> ACTIVITY
Your task is to quote the records from their first line through the line containing "MA_CONV = 4", with nothing added or left out.

> DATA LISTING
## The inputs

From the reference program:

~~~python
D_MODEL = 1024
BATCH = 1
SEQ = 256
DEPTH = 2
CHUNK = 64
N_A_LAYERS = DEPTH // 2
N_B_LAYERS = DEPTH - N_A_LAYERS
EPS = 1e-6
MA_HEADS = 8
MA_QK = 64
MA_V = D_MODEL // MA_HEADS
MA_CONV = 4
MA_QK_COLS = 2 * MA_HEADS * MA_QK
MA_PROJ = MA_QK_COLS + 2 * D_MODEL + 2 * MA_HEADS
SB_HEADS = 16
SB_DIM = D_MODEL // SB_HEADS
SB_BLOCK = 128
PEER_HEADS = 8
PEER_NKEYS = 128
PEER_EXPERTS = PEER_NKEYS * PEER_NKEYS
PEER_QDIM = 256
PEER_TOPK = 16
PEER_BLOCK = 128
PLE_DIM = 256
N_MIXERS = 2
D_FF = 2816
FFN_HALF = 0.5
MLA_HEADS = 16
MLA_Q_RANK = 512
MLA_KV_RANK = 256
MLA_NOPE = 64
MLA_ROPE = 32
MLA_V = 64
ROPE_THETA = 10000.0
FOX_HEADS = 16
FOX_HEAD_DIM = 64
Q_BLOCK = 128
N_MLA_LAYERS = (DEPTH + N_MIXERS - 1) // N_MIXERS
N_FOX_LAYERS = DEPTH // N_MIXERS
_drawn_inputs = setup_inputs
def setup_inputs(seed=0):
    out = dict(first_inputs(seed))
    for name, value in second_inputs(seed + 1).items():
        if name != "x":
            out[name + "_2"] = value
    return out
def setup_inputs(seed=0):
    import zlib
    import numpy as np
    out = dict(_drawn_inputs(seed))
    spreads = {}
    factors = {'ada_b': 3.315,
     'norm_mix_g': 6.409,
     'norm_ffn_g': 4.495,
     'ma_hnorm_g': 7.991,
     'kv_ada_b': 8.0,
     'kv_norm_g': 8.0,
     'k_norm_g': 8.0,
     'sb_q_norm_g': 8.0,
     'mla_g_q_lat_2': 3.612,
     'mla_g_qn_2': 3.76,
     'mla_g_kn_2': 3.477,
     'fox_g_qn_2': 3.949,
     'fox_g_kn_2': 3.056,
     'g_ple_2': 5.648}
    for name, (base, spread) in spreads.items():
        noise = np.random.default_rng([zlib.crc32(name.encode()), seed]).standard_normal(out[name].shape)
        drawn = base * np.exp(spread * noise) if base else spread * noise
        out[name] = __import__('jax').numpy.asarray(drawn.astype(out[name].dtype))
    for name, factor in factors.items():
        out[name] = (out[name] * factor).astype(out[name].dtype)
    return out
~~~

> EXPECTED ANSWER
## The inputs

From the reference program:

~~~python
D_MODEL = 1024
BATCH = 1
SEQ = 256
DEPTH = 2
CHUNK = 64
N_A_LAYERS = DEPTH // 2
N_B_LAYERS = DEPTH - N_A_LAYERS
EPS = 1e-6
MA_HEADS = 8
MA_QK = 64
MA_V = D_MODEL // MA_HEADS
MA_CONV = 4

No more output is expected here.